_What the exercise asks_:
Locate the line that contains "1. The diff, hunk by hunk." in the entries below, then repeat it and every following line through the line that contains "- DVE: the move", exactly, and no others.

※ ※ ※

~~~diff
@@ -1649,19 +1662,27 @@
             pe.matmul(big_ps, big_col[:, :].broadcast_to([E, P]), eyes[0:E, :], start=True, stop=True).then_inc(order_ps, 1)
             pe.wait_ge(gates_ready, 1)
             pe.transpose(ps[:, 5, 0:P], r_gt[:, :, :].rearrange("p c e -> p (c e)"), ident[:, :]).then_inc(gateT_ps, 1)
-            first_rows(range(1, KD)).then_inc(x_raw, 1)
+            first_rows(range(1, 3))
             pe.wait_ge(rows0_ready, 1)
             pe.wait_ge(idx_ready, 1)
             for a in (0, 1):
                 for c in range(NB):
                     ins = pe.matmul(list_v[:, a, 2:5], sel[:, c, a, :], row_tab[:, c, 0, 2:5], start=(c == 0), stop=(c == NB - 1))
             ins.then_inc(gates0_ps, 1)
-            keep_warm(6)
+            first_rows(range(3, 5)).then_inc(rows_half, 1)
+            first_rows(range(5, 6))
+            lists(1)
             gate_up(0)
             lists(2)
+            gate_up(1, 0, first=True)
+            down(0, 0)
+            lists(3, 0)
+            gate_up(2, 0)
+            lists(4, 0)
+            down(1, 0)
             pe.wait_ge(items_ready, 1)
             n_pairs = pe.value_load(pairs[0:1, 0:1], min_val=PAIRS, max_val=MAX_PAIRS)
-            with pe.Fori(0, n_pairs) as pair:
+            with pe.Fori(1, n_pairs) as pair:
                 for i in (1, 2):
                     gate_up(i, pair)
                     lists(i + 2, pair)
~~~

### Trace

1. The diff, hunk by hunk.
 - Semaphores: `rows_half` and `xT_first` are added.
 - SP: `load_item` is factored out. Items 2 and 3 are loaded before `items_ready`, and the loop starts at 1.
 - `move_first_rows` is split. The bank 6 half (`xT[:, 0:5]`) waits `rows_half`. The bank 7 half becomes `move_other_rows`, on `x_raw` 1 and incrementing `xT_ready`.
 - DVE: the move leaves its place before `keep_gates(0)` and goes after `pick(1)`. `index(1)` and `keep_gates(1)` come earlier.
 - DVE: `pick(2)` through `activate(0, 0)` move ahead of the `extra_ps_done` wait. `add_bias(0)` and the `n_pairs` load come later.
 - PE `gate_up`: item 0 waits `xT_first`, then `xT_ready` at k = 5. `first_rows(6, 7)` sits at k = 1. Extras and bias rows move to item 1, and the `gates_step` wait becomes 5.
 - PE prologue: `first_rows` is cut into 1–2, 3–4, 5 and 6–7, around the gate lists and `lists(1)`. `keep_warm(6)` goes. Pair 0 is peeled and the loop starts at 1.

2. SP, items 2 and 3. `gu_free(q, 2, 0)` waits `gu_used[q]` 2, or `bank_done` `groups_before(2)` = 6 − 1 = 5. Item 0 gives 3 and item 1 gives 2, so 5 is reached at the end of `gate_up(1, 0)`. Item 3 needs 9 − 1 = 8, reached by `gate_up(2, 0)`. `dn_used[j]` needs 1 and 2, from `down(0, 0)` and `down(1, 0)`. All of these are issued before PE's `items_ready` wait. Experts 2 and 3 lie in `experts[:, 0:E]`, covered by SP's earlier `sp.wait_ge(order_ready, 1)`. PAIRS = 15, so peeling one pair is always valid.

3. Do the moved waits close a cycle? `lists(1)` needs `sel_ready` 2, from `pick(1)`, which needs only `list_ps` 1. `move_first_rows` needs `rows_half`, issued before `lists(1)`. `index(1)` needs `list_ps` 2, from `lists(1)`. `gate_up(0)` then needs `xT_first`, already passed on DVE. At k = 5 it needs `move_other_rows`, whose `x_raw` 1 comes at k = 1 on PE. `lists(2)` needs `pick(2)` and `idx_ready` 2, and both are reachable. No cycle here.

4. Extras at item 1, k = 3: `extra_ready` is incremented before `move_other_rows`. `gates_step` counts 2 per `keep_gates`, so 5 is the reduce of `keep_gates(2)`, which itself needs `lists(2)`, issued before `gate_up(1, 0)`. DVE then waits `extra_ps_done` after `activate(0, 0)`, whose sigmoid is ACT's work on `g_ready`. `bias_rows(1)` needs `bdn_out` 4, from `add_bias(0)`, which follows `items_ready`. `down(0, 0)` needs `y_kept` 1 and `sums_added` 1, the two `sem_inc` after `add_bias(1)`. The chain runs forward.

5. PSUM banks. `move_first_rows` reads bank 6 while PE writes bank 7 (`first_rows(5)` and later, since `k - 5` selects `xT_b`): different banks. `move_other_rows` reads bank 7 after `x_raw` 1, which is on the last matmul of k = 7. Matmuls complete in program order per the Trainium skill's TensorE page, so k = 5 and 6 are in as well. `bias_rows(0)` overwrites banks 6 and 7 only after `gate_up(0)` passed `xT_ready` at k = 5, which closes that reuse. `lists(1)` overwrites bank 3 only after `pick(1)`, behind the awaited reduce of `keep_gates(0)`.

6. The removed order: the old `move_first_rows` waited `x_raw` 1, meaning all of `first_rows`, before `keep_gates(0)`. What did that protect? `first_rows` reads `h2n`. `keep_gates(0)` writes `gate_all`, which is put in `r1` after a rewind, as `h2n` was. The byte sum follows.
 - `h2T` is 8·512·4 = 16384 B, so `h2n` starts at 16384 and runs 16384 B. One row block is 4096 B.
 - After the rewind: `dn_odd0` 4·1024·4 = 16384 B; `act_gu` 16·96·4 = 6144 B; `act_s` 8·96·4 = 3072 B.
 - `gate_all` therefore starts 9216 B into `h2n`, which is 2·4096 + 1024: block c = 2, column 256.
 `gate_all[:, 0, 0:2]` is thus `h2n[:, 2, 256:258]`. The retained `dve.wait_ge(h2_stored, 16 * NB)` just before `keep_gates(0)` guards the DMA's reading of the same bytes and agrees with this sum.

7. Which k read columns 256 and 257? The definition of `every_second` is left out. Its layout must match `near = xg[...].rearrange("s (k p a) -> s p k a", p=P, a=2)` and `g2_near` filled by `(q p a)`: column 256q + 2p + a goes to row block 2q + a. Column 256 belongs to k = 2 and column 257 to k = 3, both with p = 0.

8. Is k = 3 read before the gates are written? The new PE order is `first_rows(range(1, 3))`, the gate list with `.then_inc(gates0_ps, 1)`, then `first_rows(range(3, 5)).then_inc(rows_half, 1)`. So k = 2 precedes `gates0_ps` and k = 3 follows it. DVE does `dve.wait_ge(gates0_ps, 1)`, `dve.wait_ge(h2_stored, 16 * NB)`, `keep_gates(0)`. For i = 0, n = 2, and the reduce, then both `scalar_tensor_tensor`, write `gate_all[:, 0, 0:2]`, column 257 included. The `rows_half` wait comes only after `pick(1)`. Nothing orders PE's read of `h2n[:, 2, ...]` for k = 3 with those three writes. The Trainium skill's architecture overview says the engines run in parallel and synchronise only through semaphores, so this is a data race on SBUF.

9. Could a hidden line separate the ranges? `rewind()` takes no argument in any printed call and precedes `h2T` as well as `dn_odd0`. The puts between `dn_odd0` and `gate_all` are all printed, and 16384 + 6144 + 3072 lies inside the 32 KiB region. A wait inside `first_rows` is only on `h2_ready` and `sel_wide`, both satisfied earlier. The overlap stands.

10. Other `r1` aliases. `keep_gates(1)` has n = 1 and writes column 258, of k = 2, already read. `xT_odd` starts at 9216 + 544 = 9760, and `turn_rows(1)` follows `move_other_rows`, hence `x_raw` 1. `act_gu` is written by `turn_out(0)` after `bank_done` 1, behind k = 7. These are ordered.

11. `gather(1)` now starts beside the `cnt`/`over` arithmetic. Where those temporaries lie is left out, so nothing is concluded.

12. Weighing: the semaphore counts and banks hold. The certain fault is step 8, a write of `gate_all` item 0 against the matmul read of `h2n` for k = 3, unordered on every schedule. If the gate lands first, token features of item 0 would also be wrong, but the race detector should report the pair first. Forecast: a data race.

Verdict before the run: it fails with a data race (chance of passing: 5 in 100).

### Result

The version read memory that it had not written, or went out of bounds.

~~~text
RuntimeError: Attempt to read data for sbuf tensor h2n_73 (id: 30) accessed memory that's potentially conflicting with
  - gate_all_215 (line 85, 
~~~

※ ※ ※

_Reply to the exercise_:
1. The diff, hunk by hunk.
 - Semaphores: `rows_half` and `xT_first` are added.
 - SP: `load_item` is factored out. Items 2 and 3 are loaded before `items_ready`, and the loop starts at 1.
 - `move_first_rows` is split. The bank 6 half (`xT[:, 0:5]`) waits `rows_half`. The bank 7 half becomes `move_other_rows`, on `x_raw` 1 and incrementing `xT_ready`.
 - DVE: the move leaves its place before `keep_gates(0)` and goes after `pick(1)`. `index(1)` and `keep_gates(1)` come earlier.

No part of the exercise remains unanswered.